■ Problem ■
Begin at the line containing "an F32R tensor" in the entries below and end at the line containing "a small residue."; transcribe that range exactly and nothing outside it.

■ Record excerpts ■
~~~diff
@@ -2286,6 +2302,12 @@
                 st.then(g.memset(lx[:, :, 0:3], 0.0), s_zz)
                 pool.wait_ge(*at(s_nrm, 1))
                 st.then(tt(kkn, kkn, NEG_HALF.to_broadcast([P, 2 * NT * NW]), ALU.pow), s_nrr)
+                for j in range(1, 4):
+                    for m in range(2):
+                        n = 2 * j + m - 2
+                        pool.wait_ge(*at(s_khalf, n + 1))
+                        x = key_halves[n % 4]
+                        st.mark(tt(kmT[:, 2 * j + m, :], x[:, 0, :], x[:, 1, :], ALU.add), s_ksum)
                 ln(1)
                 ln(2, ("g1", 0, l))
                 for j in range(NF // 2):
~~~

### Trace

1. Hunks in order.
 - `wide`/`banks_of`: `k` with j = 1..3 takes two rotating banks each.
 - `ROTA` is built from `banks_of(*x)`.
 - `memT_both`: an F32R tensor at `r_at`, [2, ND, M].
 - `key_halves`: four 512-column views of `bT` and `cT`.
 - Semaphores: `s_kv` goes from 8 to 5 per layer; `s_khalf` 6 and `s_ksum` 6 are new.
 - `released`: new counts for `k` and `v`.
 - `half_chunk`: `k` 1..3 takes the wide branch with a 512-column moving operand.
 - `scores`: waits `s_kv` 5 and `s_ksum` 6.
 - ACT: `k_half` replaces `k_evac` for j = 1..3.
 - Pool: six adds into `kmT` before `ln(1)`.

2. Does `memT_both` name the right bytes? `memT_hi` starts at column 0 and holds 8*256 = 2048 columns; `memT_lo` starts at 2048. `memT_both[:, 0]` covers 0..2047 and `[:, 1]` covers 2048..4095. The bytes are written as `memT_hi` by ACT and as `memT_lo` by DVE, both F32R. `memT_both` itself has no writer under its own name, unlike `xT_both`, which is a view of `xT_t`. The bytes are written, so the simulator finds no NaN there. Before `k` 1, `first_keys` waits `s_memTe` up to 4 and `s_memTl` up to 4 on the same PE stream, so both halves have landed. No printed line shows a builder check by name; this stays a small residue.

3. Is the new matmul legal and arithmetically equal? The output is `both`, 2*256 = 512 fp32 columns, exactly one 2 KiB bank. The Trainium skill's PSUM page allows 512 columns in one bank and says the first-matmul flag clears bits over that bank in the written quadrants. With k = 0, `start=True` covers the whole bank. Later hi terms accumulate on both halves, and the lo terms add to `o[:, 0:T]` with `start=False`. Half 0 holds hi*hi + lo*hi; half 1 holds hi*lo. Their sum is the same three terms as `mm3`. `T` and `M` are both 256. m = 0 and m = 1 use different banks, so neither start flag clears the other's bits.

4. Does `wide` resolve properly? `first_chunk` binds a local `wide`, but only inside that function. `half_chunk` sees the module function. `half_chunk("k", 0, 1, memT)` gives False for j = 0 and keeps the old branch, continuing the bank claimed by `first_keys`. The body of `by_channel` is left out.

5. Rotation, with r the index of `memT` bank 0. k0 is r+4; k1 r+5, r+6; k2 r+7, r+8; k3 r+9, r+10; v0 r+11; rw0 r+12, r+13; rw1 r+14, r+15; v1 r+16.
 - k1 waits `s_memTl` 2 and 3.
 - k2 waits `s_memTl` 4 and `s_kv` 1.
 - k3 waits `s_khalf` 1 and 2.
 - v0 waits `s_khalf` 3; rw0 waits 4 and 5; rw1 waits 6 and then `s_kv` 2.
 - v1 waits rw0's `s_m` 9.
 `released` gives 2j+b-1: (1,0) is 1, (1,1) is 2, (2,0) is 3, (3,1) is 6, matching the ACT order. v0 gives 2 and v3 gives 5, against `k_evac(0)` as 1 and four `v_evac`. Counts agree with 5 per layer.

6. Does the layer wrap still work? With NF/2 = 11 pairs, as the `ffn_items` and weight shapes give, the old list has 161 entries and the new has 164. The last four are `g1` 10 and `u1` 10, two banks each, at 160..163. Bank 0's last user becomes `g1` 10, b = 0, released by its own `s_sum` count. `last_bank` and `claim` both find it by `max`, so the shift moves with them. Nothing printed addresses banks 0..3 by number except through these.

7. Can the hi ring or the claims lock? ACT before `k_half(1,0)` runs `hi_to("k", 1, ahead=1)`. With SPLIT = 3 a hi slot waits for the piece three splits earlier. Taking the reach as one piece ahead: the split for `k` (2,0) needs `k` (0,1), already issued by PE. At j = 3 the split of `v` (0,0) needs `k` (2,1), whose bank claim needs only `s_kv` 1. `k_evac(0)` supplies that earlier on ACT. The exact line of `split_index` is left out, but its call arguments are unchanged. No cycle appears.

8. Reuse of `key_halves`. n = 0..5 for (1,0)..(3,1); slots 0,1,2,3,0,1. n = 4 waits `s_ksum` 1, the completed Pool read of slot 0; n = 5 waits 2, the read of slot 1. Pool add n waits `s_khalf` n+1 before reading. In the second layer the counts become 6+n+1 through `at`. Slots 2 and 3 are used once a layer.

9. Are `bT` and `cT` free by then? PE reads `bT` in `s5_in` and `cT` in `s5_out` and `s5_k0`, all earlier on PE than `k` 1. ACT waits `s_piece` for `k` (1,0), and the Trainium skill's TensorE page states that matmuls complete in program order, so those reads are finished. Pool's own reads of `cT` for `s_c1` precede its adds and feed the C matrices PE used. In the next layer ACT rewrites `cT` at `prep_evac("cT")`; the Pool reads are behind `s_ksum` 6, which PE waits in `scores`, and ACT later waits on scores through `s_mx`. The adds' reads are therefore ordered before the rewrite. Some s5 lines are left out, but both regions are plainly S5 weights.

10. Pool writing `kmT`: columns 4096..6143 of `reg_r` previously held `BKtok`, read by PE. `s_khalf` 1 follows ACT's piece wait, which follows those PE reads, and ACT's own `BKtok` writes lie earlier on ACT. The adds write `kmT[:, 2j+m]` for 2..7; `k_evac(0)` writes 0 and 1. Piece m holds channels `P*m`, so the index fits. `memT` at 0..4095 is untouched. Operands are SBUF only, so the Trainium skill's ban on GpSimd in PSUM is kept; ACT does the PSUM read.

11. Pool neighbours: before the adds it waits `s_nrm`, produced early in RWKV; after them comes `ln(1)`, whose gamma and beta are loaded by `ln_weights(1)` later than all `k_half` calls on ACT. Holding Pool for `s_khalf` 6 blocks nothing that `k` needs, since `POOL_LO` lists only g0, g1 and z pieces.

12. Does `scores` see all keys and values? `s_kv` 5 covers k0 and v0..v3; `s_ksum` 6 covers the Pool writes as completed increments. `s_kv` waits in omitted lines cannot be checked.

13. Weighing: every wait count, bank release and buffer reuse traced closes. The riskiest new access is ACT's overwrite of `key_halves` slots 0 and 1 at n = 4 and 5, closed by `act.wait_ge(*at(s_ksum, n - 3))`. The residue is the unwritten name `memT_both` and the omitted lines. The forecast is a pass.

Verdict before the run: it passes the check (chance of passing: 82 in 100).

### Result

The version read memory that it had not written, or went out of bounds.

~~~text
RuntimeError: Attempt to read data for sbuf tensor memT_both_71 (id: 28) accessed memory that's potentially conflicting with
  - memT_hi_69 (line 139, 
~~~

---

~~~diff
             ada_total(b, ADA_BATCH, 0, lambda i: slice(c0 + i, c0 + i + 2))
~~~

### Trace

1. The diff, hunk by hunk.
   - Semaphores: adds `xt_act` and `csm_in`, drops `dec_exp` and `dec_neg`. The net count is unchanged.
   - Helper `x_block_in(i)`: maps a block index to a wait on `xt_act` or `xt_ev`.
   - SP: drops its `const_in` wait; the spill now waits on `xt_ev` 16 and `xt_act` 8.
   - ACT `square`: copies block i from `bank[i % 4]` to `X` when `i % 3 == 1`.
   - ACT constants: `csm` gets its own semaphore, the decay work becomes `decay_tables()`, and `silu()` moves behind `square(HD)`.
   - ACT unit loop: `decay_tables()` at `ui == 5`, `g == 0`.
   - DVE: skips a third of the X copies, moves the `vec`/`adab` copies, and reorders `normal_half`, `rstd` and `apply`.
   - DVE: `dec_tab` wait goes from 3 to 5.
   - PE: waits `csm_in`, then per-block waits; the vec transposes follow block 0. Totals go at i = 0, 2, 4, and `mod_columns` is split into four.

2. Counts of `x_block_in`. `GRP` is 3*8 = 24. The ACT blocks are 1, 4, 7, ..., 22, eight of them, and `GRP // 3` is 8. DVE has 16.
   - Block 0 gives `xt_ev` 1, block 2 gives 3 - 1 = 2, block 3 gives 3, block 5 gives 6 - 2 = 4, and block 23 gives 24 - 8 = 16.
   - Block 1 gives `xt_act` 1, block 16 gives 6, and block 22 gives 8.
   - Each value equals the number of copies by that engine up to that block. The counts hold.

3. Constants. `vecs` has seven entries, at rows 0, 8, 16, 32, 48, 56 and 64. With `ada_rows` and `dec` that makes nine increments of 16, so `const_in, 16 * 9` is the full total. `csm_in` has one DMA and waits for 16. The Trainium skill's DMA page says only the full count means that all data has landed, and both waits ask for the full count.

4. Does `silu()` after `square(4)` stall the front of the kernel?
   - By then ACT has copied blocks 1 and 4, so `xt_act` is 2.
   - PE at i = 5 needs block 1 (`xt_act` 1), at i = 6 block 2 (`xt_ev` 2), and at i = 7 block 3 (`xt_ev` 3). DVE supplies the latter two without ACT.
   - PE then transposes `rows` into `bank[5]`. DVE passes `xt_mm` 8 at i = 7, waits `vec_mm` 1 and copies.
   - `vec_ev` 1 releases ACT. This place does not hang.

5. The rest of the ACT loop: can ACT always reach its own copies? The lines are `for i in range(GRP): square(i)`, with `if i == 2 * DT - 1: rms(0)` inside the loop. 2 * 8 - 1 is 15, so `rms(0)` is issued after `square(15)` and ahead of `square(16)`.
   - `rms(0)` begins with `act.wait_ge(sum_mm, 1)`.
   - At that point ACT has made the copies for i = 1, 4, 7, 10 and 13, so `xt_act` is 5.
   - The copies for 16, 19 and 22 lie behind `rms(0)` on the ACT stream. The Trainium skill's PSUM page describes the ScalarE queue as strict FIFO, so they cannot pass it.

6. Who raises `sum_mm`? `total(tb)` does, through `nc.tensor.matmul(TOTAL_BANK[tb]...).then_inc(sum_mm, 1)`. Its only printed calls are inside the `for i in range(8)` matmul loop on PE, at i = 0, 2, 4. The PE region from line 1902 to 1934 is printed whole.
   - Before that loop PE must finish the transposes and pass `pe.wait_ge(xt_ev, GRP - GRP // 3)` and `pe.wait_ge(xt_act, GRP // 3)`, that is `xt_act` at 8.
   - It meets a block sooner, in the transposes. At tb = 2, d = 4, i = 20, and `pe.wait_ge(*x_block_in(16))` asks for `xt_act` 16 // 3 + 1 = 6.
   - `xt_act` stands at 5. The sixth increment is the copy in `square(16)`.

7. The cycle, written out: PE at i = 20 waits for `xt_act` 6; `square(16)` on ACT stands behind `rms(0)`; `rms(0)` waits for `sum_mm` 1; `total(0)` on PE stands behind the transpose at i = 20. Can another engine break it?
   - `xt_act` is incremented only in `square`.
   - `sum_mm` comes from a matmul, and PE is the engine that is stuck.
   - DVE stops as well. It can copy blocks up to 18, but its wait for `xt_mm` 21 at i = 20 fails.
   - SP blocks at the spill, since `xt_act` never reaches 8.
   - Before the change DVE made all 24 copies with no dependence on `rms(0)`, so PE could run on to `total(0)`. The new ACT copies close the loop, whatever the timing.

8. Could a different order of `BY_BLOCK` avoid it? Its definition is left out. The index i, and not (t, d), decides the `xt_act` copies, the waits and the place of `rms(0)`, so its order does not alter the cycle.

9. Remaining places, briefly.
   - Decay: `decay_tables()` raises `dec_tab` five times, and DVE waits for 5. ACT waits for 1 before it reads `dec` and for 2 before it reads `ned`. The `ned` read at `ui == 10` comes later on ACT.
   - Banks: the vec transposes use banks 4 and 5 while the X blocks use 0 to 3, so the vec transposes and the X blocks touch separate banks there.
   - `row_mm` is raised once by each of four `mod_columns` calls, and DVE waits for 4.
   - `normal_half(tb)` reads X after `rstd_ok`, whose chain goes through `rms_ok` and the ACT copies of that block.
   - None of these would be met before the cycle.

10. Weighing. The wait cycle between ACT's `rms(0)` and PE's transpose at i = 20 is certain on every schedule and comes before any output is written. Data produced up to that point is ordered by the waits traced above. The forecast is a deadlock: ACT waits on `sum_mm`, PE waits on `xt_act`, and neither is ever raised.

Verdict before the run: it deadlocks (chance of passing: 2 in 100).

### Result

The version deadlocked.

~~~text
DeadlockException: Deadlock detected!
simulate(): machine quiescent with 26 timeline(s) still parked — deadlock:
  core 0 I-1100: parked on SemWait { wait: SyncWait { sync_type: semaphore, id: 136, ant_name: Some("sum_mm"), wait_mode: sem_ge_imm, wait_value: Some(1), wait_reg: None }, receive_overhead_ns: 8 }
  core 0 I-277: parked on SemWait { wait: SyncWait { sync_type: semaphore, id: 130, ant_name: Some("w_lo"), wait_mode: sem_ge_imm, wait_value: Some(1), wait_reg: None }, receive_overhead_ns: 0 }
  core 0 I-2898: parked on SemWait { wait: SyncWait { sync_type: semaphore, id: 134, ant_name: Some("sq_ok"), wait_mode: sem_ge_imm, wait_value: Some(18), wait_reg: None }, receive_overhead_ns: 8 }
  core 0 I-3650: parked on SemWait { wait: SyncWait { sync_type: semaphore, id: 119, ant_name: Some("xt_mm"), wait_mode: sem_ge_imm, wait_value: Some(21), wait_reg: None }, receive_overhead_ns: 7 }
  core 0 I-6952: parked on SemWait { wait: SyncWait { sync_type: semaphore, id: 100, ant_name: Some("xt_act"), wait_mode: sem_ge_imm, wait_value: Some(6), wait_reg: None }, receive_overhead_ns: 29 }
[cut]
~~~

■ Response box ■
 - `memT_both`: an F32R tensor at `r_at`, [2, ND, M].
 - `key_halves`: four 512-column views of `bT` and `cT`.
 - Semaphores: `s_kv` goes from 8 to 5 per layer; `s_khalf` 6 and `s_ksum` 6 are new.
 - `released`: new counts for `k` and `v`.
 - `half_chunk`: `k` 1..3 takes the wide branch with a 512-column moving operand.
 - `scores`: waits `s_kv` 5 and `s_ksum` 6.
 - ACT: `k_half` replaces `k_evac` for j = 1..3.
 - Pool: six adds into `kmT` before `ln(1)`.

2. Does `memT_both` name the right bytes? `memT_hi` starts at column 0 and holds 8*256 = 2048 columns; `memT_lo` starts at 2048. `memT_both[:, 0]` covers 0..2047 and `[:, 1]` covers 2048..4095. The bytes are written as `memT_hi` by ACT and as `memT_lo` by DVE, both F32R. `memT_both` itself has no writer under its own name, unlike `xT_both`, which is a view of `xT_t`. The bytes are written, so the simulator finds no NaN there. Before `k` 1, `first_keys` waits `s_memTe` up to 4 and `s_memTl` up to 4 on the same PE stream, so both halves have landed. No printed line shows a builder check by name; this stays a small residue.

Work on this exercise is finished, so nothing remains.